Data shown Block Start

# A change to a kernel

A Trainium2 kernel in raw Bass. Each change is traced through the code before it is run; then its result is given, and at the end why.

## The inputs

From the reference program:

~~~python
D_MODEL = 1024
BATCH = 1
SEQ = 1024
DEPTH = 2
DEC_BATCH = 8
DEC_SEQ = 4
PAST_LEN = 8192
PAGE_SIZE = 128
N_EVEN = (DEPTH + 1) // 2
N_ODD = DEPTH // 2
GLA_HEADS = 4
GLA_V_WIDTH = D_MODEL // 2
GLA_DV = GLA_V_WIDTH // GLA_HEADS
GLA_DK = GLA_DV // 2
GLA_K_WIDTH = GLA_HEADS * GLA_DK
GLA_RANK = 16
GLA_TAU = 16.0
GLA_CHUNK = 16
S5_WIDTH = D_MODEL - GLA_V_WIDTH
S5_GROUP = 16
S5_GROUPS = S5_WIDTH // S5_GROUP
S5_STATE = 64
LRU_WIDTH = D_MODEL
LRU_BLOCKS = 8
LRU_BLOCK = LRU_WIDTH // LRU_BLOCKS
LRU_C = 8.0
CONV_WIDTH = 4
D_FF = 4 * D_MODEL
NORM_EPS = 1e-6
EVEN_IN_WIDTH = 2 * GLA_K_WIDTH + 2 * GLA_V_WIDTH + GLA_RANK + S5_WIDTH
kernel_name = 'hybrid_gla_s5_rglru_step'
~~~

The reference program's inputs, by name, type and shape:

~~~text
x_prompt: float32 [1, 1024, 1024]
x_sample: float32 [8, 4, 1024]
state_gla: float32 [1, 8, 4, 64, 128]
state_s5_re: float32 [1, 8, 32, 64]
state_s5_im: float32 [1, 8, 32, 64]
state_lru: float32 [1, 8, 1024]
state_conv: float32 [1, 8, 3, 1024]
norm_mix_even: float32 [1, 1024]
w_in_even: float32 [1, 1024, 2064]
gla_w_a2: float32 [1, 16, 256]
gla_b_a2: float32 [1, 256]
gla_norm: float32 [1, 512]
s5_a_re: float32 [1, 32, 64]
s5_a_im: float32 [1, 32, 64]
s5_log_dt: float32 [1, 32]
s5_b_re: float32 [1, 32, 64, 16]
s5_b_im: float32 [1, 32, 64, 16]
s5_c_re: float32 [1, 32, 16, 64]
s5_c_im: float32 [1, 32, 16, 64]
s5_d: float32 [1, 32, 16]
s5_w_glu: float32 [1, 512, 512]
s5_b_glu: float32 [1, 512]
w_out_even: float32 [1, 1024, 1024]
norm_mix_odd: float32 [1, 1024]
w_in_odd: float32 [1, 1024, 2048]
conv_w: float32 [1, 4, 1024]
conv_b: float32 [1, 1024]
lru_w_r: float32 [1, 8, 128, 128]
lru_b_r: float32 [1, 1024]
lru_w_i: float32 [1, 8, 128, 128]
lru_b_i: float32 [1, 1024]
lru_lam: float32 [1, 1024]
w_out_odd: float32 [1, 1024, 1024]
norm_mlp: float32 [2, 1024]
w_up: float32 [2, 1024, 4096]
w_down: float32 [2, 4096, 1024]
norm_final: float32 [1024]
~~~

Data shown Block End

● What the exercise asks: Please find every line in the listing that holds the string "inputs" and copy it.

● Exercise output:
## The inputs
The reference program's inputs, by name, type and shape:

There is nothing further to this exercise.